** Opening Data records block **

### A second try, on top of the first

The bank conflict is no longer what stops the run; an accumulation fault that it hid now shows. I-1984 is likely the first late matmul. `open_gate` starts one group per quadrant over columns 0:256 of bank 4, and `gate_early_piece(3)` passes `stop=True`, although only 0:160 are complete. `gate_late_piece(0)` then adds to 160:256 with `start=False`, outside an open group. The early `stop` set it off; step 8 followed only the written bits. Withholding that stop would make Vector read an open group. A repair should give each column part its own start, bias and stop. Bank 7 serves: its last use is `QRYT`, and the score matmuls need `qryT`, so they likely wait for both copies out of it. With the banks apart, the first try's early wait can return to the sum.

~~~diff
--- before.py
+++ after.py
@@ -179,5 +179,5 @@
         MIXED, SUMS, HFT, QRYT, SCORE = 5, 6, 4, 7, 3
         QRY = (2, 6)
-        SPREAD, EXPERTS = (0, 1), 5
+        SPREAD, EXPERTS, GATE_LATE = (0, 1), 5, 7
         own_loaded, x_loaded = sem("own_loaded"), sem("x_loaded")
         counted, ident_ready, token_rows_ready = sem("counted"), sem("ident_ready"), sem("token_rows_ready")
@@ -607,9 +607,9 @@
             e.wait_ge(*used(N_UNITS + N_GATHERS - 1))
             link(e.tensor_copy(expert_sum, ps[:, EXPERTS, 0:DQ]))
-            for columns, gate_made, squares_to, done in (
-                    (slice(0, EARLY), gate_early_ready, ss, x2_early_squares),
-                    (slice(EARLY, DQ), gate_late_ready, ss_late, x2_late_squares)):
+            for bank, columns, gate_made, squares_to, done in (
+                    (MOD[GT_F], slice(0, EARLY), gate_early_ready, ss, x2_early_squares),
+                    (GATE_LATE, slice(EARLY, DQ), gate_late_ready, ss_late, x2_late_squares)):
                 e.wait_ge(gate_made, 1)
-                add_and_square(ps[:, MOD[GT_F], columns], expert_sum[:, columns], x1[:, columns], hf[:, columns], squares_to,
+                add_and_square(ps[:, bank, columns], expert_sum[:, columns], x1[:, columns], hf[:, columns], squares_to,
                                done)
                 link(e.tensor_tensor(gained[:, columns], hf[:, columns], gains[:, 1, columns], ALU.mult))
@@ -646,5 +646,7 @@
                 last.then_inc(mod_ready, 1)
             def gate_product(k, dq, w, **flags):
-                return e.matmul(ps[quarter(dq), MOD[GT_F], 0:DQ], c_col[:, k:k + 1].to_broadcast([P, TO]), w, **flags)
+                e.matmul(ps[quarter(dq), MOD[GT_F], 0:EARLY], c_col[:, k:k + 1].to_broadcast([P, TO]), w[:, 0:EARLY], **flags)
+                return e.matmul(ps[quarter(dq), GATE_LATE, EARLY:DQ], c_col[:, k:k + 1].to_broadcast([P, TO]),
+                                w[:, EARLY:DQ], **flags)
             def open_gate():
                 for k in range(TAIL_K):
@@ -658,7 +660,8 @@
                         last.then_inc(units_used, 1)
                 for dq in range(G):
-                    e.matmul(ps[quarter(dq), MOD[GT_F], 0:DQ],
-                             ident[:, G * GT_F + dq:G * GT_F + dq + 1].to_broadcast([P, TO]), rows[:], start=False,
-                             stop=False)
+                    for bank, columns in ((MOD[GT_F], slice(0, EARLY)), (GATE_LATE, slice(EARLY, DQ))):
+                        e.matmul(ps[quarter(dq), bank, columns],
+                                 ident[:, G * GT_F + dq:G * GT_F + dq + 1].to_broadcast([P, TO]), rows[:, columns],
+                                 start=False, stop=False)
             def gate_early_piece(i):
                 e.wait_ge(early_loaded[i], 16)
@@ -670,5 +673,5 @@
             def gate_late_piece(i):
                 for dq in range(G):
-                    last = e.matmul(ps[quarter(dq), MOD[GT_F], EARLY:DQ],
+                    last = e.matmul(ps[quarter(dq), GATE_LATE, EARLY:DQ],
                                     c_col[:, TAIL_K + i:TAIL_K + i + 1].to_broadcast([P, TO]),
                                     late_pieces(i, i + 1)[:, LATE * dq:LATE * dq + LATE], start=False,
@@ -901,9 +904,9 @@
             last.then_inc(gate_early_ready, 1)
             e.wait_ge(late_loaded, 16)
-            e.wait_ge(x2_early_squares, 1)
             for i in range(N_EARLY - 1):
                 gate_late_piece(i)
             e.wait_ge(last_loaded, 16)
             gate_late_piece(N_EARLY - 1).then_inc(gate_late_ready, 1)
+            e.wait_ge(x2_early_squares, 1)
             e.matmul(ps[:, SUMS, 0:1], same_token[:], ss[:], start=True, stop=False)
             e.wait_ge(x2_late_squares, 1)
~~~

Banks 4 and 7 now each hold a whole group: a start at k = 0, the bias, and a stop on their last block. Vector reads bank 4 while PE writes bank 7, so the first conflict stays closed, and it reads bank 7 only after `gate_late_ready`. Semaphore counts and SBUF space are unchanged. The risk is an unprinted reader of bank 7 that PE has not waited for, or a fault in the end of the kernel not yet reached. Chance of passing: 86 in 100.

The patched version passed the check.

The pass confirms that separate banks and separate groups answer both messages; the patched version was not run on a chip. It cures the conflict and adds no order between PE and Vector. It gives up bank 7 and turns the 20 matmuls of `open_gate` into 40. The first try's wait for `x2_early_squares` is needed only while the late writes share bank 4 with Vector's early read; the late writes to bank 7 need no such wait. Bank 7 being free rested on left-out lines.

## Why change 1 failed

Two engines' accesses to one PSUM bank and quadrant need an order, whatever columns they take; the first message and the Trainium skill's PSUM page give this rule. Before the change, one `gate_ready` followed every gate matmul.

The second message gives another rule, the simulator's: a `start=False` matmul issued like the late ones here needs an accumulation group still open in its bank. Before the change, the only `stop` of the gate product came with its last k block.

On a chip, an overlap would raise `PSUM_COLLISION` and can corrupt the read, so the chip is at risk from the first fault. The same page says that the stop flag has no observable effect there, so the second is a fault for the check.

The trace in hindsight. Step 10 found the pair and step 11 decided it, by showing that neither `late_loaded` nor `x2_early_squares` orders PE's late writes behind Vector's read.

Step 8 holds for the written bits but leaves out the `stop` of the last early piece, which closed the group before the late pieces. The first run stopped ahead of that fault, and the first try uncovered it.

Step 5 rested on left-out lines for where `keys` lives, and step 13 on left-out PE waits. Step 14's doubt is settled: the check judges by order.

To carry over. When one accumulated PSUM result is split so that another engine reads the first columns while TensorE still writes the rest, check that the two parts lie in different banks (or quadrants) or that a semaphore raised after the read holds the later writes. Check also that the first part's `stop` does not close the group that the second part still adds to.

** Closing Data records block **

Aim of the task: Among the lines above, count those containing "SUMS", and give only the number.

Solution for this task: 2